Print each record below exactly as it appears.

Stored entries:
--- START ---

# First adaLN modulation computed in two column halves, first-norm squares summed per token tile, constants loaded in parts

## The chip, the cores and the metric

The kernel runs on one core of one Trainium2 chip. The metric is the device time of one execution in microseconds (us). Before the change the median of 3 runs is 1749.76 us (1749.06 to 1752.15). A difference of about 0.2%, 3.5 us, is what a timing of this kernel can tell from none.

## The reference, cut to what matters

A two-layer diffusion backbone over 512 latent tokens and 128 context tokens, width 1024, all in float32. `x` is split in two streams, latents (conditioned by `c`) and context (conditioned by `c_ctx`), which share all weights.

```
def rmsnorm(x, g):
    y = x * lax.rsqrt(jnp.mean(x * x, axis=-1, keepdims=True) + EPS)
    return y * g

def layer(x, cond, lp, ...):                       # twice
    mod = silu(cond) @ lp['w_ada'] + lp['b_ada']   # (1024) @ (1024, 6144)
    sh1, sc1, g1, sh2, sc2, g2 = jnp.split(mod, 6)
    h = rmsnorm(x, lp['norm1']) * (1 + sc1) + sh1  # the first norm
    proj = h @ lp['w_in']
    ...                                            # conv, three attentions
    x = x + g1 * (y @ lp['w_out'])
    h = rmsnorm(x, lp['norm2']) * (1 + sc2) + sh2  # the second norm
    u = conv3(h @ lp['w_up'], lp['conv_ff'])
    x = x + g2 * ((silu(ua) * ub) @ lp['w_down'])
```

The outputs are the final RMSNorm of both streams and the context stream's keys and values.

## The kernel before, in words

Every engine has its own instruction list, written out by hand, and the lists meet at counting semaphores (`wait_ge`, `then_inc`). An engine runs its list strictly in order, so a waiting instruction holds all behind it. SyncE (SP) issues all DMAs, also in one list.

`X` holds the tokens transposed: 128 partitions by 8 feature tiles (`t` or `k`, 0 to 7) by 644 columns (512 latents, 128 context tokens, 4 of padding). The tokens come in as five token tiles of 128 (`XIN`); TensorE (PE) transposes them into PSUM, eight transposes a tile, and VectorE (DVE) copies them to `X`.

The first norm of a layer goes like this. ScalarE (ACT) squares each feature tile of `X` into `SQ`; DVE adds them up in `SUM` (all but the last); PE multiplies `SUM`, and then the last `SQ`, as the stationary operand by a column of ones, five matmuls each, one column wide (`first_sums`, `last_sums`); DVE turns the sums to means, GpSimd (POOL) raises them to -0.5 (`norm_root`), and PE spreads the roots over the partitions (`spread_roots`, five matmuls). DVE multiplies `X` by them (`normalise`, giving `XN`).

--- END ---

Answer to the problem:
# First adaLN modulation computed in two column halves, first-norm squares summed per token tile, constants loaded in parts

## The chip, the cores and the metric

The kernel runs on one core of one Trainium2 chip. The metric is the device time of one execution in microseconds (us). Before the change the median of 3 runs is 1749.76 us (1749.06 to 1752.15). A difference of about 0.2%, 3.5 us, is what a timing of this kernel can tell from none.

## The reference, cut to what matters

A two-layer diffusion backbone over 512 latent tokens and 128 context tokens, width 1024, all in float32. `x` is split in two streams, latents (conditioned by `c`) and context (conditioned by `c_ctx`), which share all weights.

```
def rmsnorm(x, g):
    y = x * lax.rsqrt(jnp.mean(x * x, axis=-1, keepdims=True) + EPS)
    return y * g

def layer(x, cond, lp, ...):                       # twice
    mod = silu(cond) @ lp['w_ada'] + lp['b_ada']   # (1024) @ (1024, 6144)
    sh1, sc1, g1, sh2, sc2, g2 = jnp.split(mod, 6)
    h = rmsnorm(x, lp['norm1']) * (1 + sc1) + sh1  # the first norm
    proj = h @ lp['w_in']
    ...                                            # conv, three attentions
    x = x + g1 * (y @ lp['w_out'])
    h = rmsnorm(x, lp['norm2']) * (1 + sc2) + sh2  # the second norm
    u = conv3(h @ lp['w_up'], lp['conv_ff'])
    x = x + g2 * ((silu(ua) * ub) @ lp['w_down'])
```

The outputs are the final RMSNorm of both streams and the context stream's keys and values.

## The kernel before, in words

Every engine has its own instruction list, written out by hand, and the lists meet at counting semaphores (`wait_ge`, `then_inc`). An engine runs its list strictly in order, so a waiting instruction holds all behind it. SyncE (SP) issues all DMAs, also in one list.

`X` holds the tokens transposed: 128 partitions by 8 feature tiles (`t` or `k`, 0 to 7) by 644 columns (512 latents, 128 context tokens, 4 of padding). The tokens come in as five token tiles of 128 (`XIN`); TensorE (PE) transposes them into PSUM, eight transposes a tile, and VectorE (DVE) copies them to `X`.

The first norm of a layer goes like this. ScalarE (ACT) squares each feature tile of `X` into `SQ`; DVE adds them up in `SUM` (all but the last); PE multiplies `SUM`, and then the last `SQ`, as the stationary operand by a column of ones, five matmuls each, one column wide (`first_sums`, `last_sums`); DVE turns the sums to means, GpSimd (POOL) raises them to -0.5 (`norm_root`), and PE spreads the roots over the partitions (`spread_roots`, five matmuls). DVE multiplies `X` by them (`normalise`, giving `XN`).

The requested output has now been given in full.